▶ _TASK DETAILS_:
Lines below that hold the word "cols" must be copied in full.

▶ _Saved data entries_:
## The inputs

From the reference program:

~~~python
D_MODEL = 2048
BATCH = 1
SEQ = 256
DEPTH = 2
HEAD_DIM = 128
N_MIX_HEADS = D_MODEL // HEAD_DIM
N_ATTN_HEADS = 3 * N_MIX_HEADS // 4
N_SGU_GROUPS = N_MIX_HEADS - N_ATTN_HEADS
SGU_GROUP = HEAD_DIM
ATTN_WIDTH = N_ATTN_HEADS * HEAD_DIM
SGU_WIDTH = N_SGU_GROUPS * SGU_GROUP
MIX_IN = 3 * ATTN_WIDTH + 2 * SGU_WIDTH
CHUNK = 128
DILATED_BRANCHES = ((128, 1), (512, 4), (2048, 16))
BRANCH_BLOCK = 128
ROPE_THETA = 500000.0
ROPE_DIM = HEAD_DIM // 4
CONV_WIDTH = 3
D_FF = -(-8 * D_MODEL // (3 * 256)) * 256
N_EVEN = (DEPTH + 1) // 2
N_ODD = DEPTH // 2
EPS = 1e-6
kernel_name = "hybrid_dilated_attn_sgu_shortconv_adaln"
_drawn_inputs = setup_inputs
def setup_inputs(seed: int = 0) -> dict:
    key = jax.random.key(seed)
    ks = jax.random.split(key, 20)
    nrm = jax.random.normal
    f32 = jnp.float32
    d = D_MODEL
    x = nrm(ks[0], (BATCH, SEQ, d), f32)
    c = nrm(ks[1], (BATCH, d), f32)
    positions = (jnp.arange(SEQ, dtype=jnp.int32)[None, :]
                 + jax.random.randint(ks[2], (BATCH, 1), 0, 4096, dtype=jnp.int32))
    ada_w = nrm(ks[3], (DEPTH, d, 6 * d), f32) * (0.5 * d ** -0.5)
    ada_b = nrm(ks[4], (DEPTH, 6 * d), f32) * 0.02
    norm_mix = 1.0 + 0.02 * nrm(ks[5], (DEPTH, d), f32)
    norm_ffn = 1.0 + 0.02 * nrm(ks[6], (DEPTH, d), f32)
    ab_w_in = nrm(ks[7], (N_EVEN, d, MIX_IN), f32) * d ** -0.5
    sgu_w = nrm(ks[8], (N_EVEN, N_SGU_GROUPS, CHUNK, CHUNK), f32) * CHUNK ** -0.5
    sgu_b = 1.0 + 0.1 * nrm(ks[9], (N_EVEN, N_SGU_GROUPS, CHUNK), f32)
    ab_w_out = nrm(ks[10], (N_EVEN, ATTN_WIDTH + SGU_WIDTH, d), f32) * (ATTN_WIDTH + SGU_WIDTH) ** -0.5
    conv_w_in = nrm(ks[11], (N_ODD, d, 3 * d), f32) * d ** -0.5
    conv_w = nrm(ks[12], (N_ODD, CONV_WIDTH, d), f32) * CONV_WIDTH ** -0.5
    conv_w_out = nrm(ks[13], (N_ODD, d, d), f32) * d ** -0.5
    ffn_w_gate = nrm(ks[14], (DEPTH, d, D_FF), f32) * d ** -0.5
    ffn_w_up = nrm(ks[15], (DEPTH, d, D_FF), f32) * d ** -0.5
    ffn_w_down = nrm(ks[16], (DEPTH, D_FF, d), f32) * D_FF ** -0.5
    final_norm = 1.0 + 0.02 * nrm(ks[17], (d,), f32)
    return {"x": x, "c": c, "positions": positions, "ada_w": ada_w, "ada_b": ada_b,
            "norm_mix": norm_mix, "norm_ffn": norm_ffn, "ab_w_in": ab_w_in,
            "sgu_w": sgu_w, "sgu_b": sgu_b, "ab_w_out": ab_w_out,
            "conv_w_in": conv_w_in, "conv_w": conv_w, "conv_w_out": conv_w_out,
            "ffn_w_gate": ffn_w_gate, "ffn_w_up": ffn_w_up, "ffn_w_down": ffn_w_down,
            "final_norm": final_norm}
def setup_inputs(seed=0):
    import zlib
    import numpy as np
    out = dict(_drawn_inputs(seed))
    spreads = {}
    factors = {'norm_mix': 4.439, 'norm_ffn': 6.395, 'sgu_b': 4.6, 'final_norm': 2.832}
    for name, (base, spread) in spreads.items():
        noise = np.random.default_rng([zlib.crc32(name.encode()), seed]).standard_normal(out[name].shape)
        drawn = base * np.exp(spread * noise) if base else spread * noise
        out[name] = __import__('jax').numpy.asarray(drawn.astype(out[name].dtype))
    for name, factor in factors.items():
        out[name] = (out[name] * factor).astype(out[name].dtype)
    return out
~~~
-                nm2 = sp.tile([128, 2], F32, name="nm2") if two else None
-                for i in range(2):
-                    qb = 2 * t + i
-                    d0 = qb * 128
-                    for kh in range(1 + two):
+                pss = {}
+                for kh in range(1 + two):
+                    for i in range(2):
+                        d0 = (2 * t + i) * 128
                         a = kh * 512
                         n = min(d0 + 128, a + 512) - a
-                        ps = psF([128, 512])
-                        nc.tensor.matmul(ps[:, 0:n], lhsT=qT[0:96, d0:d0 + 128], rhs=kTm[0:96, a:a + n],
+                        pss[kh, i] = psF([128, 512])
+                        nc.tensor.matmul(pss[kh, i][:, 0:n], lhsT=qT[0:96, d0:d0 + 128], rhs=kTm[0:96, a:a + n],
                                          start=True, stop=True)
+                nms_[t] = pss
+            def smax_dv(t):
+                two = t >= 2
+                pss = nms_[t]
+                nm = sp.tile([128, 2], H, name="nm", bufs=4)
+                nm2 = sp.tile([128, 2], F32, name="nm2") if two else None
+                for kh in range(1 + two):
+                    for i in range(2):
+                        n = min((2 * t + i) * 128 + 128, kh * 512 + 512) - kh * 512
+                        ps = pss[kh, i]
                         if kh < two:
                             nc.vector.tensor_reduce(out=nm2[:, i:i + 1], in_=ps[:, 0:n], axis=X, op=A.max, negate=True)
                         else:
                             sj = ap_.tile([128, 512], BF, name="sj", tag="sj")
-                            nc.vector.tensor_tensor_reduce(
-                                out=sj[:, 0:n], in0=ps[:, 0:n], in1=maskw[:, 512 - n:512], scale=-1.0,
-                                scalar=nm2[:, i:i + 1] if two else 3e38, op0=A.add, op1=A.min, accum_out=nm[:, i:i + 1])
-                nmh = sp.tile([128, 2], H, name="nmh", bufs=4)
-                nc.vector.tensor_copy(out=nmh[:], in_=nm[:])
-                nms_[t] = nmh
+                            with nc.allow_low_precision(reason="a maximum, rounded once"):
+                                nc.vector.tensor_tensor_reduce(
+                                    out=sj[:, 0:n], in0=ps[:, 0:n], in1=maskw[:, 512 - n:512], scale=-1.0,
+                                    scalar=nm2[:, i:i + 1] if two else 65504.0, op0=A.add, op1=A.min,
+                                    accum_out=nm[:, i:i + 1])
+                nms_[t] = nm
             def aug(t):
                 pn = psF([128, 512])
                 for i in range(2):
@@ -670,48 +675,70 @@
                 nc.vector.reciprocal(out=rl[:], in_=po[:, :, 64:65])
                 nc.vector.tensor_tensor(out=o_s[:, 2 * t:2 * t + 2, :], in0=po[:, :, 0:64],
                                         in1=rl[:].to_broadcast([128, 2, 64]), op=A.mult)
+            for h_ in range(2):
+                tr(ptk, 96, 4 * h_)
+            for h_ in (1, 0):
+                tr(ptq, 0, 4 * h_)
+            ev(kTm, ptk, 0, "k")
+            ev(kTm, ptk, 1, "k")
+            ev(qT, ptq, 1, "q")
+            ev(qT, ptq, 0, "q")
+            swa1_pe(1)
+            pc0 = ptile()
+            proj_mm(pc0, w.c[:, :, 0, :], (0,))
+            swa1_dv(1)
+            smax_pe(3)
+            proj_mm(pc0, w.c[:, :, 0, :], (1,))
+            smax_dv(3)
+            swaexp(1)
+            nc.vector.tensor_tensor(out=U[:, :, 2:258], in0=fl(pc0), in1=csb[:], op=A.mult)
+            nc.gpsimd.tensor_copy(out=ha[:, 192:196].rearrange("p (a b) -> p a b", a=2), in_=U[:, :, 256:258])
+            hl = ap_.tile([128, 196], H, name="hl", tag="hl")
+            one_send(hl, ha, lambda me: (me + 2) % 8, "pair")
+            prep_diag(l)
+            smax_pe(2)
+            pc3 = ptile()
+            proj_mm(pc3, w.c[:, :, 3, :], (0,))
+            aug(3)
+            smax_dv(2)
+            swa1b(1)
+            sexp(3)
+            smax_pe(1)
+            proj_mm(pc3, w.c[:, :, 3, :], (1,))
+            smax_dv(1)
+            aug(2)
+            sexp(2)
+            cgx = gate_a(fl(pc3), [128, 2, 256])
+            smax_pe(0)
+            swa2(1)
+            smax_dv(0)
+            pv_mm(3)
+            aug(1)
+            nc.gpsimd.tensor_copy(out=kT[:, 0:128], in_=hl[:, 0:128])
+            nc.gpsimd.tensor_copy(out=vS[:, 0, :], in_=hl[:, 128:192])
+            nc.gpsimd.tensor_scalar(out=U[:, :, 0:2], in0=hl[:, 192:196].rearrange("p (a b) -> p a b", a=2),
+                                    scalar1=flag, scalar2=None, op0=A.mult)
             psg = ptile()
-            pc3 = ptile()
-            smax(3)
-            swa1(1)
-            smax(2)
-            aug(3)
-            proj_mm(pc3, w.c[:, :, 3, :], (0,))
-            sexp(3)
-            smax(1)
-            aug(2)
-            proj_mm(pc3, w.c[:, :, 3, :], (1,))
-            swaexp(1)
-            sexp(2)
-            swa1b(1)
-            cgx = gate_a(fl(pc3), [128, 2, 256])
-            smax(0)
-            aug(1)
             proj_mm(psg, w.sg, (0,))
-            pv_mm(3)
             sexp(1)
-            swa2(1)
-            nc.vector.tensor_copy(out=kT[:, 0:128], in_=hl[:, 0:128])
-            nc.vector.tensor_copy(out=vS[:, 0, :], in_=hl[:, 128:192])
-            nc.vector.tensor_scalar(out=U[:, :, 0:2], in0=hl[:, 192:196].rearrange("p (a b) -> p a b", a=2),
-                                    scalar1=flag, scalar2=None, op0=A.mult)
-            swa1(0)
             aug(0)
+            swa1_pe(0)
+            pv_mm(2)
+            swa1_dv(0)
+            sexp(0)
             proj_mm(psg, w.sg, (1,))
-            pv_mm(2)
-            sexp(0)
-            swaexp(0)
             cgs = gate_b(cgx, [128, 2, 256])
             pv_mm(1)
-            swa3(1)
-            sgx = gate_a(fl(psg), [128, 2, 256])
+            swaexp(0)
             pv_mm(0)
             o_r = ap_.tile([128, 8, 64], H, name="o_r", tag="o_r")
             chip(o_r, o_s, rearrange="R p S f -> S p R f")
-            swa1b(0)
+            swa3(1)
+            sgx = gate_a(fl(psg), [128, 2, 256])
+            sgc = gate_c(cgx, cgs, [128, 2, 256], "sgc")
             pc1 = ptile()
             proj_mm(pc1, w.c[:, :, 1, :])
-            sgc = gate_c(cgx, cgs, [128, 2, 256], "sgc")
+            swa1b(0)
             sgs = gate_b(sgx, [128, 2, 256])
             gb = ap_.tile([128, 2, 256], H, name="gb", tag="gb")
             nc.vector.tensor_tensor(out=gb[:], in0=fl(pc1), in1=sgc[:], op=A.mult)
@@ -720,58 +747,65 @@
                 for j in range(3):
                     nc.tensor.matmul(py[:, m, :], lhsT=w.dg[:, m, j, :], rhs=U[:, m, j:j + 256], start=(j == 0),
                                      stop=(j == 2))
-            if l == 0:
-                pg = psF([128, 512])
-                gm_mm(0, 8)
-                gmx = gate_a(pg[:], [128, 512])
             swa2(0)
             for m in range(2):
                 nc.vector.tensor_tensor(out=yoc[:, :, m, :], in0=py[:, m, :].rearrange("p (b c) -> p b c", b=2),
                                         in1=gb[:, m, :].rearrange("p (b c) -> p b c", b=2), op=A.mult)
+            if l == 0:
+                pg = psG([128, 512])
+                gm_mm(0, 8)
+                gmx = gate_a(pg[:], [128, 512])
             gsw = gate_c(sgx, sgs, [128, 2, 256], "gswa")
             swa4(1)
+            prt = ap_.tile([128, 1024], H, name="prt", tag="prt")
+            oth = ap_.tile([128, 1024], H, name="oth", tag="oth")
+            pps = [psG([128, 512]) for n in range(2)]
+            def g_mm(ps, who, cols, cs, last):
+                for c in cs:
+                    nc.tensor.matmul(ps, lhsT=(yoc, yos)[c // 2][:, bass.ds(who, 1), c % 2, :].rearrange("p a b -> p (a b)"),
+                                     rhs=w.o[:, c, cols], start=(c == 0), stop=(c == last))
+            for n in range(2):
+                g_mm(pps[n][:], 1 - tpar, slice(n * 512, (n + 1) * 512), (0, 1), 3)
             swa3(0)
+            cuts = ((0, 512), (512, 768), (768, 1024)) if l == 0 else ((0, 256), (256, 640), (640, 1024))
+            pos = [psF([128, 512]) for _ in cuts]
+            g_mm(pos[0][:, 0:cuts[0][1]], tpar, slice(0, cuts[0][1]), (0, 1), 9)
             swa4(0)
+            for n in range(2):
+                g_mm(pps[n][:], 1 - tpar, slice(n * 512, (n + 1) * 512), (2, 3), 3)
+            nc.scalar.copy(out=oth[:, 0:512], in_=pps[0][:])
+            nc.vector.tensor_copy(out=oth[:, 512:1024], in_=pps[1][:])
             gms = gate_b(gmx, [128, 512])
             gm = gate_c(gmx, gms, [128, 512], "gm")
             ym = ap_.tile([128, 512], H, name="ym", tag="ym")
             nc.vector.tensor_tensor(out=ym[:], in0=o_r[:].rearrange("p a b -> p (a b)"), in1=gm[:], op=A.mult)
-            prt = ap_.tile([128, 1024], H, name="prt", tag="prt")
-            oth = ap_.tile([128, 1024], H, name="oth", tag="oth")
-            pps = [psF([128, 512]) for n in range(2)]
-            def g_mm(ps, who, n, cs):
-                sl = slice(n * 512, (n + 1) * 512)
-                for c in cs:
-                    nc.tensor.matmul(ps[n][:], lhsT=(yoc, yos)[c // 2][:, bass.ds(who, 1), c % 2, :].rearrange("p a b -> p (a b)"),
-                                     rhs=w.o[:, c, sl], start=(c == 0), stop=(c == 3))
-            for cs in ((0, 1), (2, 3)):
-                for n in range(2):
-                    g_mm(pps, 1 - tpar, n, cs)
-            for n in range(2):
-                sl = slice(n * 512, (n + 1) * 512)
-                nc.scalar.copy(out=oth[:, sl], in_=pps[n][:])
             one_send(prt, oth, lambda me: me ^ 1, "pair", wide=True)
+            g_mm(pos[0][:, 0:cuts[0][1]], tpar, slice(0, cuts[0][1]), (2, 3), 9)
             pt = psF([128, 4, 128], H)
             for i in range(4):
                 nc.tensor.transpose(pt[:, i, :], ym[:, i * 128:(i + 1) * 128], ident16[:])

▶ _ANSWER_:
+            def g_mm(ps, who, cols, cs, last):
+                                     rhs=w.o[:, c, cols], start=(c == 0), stop=(c == last))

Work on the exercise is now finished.